◆ The problem
Please repeat the listing below in its entirety, exactly.

◆ The input
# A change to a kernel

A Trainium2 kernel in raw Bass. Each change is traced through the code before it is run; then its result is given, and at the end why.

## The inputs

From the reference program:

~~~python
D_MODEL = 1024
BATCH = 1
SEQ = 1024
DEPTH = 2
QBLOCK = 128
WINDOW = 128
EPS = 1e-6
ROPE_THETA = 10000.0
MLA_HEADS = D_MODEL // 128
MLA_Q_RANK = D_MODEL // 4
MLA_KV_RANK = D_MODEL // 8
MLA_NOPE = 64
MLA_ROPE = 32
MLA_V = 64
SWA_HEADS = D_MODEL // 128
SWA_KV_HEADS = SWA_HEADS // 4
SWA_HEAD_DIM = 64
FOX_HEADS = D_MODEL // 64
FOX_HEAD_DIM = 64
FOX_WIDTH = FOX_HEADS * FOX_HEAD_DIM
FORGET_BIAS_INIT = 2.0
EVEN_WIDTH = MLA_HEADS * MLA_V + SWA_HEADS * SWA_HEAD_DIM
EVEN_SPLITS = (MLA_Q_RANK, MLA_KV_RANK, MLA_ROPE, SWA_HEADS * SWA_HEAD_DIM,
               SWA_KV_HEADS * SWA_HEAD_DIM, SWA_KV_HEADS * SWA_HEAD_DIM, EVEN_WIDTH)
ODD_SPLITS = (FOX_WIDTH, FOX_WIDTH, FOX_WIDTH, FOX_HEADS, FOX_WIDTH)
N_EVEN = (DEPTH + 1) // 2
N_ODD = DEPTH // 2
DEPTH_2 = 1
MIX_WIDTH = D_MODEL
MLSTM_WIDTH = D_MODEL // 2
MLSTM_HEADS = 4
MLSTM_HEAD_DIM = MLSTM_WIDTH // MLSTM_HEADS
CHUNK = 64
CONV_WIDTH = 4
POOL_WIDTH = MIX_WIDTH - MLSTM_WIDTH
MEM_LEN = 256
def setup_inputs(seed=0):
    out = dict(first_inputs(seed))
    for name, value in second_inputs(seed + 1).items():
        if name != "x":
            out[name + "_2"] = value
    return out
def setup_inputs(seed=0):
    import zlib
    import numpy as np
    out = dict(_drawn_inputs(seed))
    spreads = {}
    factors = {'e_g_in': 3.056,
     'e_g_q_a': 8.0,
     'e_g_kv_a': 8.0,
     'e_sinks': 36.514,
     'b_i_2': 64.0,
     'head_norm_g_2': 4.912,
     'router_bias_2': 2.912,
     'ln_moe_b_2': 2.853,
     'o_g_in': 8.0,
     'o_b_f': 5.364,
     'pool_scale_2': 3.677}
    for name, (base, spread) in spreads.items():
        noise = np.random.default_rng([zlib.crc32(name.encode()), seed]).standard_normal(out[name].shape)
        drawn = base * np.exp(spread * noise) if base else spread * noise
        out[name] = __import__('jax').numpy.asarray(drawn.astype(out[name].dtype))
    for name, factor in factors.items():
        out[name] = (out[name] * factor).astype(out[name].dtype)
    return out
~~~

◆ Answer space
# A change to a kernel

A Trainium2 kernel in raw Bass. Each change is traced through the code before it is run; then its result is given, and at the end why.

## The inputs

From the reference program:

~~~python
D_MODEL = 1024
BATCH = 1
SEQ = 1024
DEPTH = 2
QBLOCK = 128
WINDOW = 128
EPS = 1e-6
ROPE_THETA = 10000.0
MLA_HEADS = D_MODEL // 128
MLA_Q_RANK = D_MODEL // 4
MLA_KV_RANK = D_MODEL // 8
MLA_NOPE = 64
MLA_ROPE = 32
MLA_V = 64
SWA_HEADS = D_MODEL // 128
SWA_KV_HEADS = SWA_HEADS // 4
SWA_HEAD_DIM = 64
FOX_HEADS = D_MODEL // 64
FOX_HEAD_DIM = 64
FOX_WIDTH = FOX_HEADS * FOX_HEAD_DIM
FORGET_BIAS_INIT = 2.0
EVEN_WIDTH = MLA_HEADS * MLA_V + SWA_HEADS * SWA_HEAD_DIM
EVEN_SPLITS = (MLA_Q_RANK, MLA_KV_RANK, MLA_ROPE, SWA_HEADS * SWA_HEAD_DIM,
               SWA_KV_HEADS * SWA_HEAD_DIM, SWA_KV_HEADS * SWA_HEAD_DIM, EVEN_WIDTH)
ODD_SPLITS = (FOX_WIDTH, FOX_WIDTH, FOX_WIDTH, FOX_HEADS, FOX_WIDTH)
N_EVEN = (DEPTH + 1) // 2
N_ODD = DEPTH // 2
DEPTH_2 = 1
MIX_WIDTH = D_MODEL
MLSTM_WIDTH = D_MODEL // 2
MLSTM_HEADS = 4
MLSTM_HEAD_DIM = MLSTM_WIDTH // MLSTM_HEADS
CHUNK = 64
CONV_WIDTH = 4
POOL_WIDTH = MIX_WIDTH - MLSTM_WIDTH
MEM_LEN = 256
def setup_inputs(seed=0):
    out = dict(first_inputs(seed))
    for name, value in second_inputs(seed + 1).items():
        if name != "x":
            out[name + "_2"] = value
    return out
def setup_inputs(seed=0):
    import zlib
    import numpy as np
    out = dict(_drawn_inputs(seed))
    spreads = {}
    factors = {'e_g_in': 3.056,
     'e_g_q_a': 8.0,
     'e_g_kv_a': 8.0,
     'e_sinks': 36.514,
     'b_i_2': 64.0,
     'head_norm_g_2': 4.912,
     'router_bias_2': 2.912,
     'ln_moe_b_2': 2.853,
     'o_g_in': 8.0,
     'o_b_f': 5.364,
     'pool_scale_2': 3.677}
    for name, (base, spread) in spreads.items():
        noise = np.random.default_rng([zlib.crc32(name.encode()), seed]).standard_normal(out[name].shape)
        drawn = base * np.exp(spread * noise) if base else spread * noise
        out[name] = __import__('jax').numpy.asarray(drawn.astype(out[name].dtype))
    for name, factor in factors.items():
        out[name] = (out[name] * factor).astype(out[name].dtype)
    return out
~~~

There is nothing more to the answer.